Records drawn from a dataset
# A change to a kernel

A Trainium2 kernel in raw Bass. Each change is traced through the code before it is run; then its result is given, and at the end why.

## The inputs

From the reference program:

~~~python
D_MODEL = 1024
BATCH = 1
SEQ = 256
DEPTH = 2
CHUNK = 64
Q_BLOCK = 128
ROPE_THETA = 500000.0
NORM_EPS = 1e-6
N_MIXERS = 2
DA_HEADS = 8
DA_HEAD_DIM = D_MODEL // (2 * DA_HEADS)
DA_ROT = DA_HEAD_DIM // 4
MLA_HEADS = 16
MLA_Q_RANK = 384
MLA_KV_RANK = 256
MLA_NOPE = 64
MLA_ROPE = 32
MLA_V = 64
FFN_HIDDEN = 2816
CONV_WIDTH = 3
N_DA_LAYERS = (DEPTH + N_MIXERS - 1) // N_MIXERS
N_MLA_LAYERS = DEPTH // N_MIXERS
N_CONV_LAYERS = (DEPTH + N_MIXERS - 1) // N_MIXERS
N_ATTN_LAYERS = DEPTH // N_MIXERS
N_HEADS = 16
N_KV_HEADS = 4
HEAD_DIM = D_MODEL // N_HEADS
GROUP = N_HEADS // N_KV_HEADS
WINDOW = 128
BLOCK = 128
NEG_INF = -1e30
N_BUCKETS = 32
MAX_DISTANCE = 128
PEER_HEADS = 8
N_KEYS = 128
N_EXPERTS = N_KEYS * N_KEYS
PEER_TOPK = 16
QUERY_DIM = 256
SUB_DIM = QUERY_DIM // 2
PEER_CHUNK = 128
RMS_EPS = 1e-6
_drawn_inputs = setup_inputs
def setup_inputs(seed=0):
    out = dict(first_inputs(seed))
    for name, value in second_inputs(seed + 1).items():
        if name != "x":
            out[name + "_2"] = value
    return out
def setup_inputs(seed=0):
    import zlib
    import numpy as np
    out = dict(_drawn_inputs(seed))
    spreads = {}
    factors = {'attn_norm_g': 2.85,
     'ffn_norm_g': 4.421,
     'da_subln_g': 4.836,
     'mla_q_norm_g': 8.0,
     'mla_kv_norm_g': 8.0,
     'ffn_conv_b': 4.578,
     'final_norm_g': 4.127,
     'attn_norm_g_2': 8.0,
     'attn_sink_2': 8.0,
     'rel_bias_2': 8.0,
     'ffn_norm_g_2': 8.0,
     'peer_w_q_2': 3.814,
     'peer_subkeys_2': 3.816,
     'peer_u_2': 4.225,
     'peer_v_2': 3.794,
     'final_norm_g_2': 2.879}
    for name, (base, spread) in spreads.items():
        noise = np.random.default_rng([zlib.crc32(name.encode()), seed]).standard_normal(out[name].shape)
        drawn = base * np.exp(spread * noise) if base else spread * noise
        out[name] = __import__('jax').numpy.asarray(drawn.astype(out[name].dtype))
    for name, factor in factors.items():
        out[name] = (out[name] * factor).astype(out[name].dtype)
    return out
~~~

**WHAT THE EXERCISE ASKS:**
Retype each line above exactly as written.

**OUTPUT OF THE EXERCISE:**
# A change to a kernel

A Trainium2 kernel in raw Bass. Each change is traced through the code before it is run; then its result is given, and at the end why.

## The inputs

From the reference program:

~~~python
D_MODEL = 1024
BATCH = 1
SEQ = 256
DEPTH = 2
CHUNK = 64
Q_BLOCK = 128
ROPE_THETA = 500000.0
NORM_EPS = 1e-6
N_MIXERS = 2
DA_HEADS = 8
DA_HEAD_DIM = D_MODEL // (2 * DA_HEADS)
DA_ROT = DA_HEAD_DIM // 4
MLA_HEADS = 16
MLA_Q_RANK = 384
MLA_KV_RANK = 256
MLA_NOPE = 64
MLA_ROPE = 32
MLA_V = 64
FFN_HIDDEN = 2816
CONV_WIDTH = 3
N_DA_LAYERS = (DEPTH + N_MIXERS - 1) // N_MIXERS
N_MLA_LAYERS = DEPTH // N_MIXERS
N_CONV_LAYERS = (DEPTH + N_MIXERS - 1) // N_MIXERS
N_ATTN_LAYERS = DEPTH // N_MIXERS
N_HEADS = 16
N_KV_HEADS = 4
HEAD_DIM = D_MODEL // N_HEADS
GROUP = N_HEADS // N_KV_HEADS
WINDOW = 128
BLOCK = 128
NEG_INF = -1e30
N_BUCKETS = 32
MAX_DISTANCE = 128
PEER_HEADS = 8
N_KEYS = 128
N_EXPERTS = N_KEYS * N_KEYS
PEER_TOPK = 16
QUERY_DIM = 256
SUB_DIM = QUERY_DIM // 2
PEER_CHUNK = 128
RMS_EPS = 1e-6
_drawn_inputs = setup_inputs
def setup_inputs(seed=0):
    out = dict(first_inputs(seed))
    for name, value in second_inputs(seed + 1).items():
        if name != "x":
            out[name + "_2"] = value
    return out
def setup_inputs(seed=0):
    import zlib
    import numpy as np
    out = dict(_drawn_inputs(seed))
    spreads = {}
    factors = {'attn_norm_g': 2.85,
     'ffn_norm_g': 4.421,
     'da_subln_g': 4.836,
     'mla_q_norm_g': 8.0,
     'mla_kv_norm_g': 8.0,
     'ffn_conv_b': 4.578,
     'final_norm_g': 4.127,
     'attn_norm_g_2': 8.0,
     'attn_sink_2': 8.0,
     'rel_bias_2': 8.0,
     'ffn_norm_g_2': 8.0,
     'peer_w_q_2': 3.814,
     'peer_subkeys_2': 3.816,
     'peer_u_2': 4.225,
     'peer_v_2': 3.794,
     'final_norm_g_2': 2.879}
    for name, (base, spread) in spreads.items():
        noise = np.random.default_rng([zlib.crc32(name.encode()), seed]).standard_normal(out[name].shape)
        drawn = base * np.exp(spread * noise) if base else spread * noise
        out[name] = __import__('jax').numpy.asarray(drawn.astype(out[name].dtype))
    for name, factor in factors.items():
        out[name] = (out[name] * factor).astype(out[name].dtype)
    return out
~~~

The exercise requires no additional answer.